[Opening Given data section]

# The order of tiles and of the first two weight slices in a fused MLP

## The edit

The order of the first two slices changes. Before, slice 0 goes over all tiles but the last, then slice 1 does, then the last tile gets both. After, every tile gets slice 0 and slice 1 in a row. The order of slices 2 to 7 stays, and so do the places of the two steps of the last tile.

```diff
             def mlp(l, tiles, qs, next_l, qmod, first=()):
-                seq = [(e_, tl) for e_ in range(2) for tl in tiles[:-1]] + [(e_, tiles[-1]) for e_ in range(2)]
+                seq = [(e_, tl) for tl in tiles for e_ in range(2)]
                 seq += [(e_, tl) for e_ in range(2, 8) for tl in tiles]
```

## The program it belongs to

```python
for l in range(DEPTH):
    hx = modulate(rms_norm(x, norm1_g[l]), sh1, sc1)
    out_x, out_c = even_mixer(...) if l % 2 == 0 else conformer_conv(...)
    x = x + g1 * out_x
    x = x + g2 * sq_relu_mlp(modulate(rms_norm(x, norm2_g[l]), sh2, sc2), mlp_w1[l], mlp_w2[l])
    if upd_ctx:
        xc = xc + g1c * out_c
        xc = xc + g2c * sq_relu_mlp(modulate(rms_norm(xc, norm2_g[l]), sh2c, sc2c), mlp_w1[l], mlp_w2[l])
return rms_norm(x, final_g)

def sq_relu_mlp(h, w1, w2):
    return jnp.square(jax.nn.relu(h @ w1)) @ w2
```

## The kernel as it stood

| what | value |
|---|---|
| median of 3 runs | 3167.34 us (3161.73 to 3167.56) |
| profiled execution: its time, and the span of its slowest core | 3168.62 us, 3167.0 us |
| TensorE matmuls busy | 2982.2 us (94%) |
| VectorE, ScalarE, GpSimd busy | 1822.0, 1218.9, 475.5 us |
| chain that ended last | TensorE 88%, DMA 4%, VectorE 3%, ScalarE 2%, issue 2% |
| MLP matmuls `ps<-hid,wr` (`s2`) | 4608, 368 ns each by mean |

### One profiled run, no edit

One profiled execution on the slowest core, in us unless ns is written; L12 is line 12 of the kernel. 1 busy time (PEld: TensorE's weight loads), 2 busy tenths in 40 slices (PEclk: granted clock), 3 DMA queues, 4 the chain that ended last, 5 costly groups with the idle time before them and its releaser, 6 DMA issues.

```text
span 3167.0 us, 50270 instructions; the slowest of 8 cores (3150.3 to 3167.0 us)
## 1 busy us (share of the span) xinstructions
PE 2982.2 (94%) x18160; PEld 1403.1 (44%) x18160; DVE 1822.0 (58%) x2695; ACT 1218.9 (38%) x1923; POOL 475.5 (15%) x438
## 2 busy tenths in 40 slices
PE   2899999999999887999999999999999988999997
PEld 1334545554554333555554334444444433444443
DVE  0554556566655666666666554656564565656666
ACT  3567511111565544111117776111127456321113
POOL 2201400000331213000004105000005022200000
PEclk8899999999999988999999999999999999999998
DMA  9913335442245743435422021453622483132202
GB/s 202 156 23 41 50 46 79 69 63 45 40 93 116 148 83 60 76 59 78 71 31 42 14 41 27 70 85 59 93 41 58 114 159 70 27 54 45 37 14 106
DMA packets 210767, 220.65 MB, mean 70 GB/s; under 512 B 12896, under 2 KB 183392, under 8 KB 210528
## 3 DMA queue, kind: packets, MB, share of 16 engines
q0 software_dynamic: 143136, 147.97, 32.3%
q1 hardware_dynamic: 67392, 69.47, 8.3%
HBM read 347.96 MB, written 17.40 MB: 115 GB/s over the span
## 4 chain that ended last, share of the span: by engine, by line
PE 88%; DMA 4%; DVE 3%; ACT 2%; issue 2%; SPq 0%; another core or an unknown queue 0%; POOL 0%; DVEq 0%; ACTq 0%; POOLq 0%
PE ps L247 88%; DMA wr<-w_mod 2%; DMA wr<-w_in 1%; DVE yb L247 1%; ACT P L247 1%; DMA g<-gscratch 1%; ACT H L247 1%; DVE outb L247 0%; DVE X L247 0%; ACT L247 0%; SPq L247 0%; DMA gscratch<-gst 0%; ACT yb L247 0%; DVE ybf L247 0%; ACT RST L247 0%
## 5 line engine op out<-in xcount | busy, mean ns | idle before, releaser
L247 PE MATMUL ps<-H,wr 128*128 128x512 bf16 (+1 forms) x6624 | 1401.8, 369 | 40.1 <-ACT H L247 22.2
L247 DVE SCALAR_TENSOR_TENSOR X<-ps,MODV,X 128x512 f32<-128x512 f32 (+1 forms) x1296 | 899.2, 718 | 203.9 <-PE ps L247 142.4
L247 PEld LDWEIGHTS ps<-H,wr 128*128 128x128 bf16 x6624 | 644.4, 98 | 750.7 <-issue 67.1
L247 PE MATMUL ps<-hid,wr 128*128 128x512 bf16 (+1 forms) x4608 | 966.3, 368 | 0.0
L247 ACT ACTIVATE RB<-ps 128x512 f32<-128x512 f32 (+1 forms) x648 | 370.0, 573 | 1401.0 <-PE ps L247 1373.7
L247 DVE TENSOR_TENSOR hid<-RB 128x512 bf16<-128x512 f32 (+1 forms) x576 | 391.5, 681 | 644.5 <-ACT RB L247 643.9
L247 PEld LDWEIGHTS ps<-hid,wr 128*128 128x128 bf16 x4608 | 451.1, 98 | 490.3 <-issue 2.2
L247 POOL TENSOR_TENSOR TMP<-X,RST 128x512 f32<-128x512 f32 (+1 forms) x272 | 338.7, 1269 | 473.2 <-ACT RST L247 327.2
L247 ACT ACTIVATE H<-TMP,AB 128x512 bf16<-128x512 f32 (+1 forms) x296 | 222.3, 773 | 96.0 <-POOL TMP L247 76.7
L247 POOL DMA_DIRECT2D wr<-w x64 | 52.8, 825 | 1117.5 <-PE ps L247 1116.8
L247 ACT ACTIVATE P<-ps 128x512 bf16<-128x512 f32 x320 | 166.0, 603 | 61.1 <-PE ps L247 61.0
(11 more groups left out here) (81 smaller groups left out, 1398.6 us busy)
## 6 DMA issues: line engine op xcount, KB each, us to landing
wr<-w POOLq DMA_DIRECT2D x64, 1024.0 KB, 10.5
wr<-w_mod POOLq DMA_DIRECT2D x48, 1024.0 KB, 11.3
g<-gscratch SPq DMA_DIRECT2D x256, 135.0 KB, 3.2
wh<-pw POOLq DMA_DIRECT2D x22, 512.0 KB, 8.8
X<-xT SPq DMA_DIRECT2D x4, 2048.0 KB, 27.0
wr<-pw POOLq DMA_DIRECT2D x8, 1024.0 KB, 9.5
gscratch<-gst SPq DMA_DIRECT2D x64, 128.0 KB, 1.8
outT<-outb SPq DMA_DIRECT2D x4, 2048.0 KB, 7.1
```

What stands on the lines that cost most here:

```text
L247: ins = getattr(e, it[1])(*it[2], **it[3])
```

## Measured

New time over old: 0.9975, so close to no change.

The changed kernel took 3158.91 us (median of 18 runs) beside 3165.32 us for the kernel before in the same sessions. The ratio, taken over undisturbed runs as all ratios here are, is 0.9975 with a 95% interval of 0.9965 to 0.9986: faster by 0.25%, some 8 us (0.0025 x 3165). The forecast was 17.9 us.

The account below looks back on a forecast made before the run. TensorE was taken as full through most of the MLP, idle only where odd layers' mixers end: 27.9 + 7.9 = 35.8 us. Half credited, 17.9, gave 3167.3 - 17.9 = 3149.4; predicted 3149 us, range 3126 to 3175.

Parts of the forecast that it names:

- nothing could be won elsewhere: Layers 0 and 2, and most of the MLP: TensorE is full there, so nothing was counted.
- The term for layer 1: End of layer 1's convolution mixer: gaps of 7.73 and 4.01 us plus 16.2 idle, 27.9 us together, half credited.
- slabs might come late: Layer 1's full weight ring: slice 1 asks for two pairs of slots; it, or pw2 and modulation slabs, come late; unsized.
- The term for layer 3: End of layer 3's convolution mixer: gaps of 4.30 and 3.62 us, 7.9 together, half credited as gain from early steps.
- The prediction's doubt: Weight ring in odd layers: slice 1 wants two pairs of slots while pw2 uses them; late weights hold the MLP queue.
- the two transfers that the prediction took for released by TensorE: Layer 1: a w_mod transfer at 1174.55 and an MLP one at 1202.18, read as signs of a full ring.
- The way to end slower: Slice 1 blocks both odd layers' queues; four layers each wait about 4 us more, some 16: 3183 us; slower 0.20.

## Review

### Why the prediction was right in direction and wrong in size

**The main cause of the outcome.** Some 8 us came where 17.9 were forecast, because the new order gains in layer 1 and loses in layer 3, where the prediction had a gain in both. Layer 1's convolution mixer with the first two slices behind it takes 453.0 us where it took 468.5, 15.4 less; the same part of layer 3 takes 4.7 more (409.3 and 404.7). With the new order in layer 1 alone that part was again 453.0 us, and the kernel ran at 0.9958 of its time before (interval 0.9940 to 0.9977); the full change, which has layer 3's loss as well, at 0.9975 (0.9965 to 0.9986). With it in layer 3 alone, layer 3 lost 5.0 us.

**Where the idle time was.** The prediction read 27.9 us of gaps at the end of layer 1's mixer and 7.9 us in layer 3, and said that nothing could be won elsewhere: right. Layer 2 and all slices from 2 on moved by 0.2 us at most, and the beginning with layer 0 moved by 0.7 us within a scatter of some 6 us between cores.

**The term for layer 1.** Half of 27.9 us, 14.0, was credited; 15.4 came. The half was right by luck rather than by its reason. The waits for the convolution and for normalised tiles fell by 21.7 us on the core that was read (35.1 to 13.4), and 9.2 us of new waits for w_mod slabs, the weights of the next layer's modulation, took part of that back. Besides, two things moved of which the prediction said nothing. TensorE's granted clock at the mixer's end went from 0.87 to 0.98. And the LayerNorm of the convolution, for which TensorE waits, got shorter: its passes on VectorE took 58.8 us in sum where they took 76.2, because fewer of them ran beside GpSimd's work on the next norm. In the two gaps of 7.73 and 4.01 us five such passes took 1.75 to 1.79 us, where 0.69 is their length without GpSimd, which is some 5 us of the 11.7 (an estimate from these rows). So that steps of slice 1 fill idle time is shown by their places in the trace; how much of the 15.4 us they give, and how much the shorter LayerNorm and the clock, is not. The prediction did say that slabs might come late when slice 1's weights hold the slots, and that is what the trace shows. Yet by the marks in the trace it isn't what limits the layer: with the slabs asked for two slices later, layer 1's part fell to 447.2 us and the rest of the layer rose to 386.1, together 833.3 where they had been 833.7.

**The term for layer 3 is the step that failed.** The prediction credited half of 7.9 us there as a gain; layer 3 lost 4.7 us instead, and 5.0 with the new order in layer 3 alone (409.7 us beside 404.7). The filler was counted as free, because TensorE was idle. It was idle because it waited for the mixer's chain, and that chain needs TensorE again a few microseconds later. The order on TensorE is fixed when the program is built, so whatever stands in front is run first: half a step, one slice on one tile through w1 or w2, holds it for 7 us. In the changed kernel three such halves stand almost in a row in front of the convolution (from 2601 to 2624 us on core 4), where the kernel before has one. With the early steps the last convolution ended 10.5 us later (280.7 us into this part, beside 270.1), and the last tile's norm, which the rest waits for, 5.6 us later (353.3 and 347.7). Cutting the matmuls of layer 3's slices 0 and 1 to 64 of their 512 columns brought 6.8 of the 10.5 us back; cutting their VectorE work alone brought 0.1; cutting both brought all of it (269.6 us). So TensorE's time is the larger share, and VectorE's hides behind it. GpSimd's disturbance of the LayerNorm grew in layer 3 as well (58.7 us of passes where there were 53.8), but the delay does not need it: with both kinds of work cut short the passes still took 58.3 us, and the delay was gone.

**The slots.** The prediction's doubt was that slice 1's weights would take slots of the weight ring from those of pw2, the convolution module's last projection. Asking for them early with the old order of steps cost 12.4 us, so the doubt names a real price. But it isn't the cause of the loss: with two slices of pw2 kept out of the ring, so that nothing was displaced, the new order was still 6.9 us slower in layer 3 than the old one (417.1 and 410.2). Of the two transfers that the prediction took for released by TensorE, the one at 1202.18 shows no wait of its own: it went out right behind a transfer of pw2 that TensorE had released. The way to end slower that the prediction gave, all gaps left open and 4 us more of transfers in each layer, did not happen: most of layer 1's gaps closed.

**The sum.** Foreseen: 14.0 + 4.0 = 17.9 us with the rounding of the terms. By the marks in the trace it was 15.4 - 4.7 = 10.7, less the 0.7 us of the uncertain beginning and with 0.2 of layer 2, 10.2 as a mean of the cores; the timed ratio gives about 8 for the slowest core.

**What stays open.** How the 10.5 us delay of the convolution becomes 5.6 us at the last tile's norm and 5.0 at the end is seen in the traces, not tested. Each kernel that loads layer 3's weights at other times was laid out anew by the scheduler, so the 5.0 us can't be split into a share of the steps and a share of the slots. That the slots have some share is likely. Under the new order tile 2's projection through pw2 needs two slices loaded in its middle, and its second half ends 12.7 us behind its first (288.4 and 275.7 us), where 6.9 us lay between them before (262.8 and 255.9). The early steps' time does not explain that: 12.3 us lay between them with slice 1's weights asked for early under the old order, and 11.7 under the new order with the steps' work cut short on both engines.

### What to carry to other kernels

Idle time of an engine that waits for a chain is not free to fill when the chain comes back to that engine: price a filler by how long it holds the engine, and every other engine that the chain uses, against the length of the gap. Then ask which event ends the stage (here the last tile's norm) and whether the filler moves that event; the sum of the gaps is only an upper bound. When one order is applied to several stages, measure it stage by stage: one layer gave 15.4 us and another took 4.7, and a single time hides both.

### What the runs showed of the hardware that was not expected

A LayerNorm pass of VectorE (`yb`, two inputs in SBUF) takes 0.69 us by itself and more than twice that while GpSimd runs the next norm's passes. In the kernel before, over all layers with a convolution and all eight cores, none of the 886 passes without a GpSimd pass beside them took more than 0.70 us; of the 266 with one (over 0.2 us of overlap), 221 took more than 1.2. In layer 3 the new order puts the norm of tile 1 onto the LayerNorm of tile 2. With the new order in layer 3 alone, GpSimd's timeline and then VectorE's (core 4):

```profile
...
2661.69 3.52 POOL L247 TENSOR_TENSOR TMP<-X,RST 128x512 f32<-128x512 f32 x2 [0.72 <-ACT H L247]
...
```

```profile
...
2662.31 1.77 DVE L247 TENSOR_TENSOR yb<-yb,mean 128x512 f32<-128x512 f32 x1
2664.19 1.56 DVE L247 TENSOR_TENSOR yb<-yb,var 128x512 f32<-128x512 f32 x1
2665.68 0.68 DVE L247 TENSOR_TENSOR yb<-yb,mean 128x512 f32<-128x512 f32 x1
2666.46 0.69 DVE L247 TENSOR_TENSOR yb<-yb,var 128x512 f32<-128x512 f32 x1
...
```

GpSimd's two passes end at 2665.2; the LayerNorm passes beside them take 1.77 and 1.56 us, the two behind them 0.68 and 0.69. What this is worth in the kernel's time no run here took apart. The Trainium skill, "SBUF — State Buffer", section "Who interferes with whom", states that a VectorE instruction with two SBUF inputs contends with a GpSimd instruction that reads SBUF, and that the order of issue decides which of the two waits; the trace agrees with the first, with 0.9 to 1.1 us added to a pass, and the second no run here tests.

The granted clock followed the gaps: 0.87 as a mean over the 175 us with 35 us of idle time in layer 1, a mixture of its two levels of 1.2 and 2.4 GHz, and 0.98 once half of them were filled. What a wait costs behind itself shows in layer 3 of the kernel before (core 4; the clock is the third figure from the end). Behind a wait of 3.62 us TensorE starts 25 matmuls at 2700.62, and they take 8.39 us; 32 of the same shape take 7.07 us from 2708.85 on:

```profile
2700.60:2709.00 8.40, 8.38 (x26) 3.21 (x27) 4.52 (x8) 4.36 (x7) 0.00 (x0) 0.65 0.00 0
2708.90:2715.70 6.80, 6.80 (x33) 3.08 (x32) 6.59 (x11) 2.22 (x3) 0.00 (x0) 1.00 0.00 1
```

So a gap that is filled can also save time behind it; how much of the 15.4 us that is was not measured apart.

[Closing Given data section]

** What you are asked to do **
Look above for the line with "- The prediction's" and the line with "lost 5.0 us.", and reproduce exactly those two lines plus every line between, nothing more.

** Reply **
- The prediction's doubt: Weight ring in odd layers: slice 1 wants two pairs of slots while pw2 uses them; late weights hold the MLP queue.
- the two transfers that the prediction took for released by TensorE: Layer 1: a w_mod transfer at 1174.55 and an MLP one at 1202.18, read as signs of a full ring.
- The way to end slower: Slice 1 blocks both odd layers' queues; four layers each wait about 4 us more, some 16: 3183 us; slower 0.20.

## Review

### Why the prediction was right in direction and wrong in size

**The main cause of the outcome.** Some 8 us came where 17.9 were forecast, because the new order gains in layer 1 and loses in layer 3, where the prediction had a gain in both. Layer 1's convolution mixer with the first two slices behind it takes 453.0 us where it took 468.5, 15.4 less; the same part of layer 3 takes 4.7 more (409.3 and 404.7). With the new order in layer 1 alone that part was again 453.0 us, and the kernel ran at 0.9958 of its time before (interval 0.9940 to 0.9977); the full change, which has layer 3's loss as well, at 0.9975 (0.9965 to 0.9986). With it in layer 3 alone, layer 3 lost 5.0 us.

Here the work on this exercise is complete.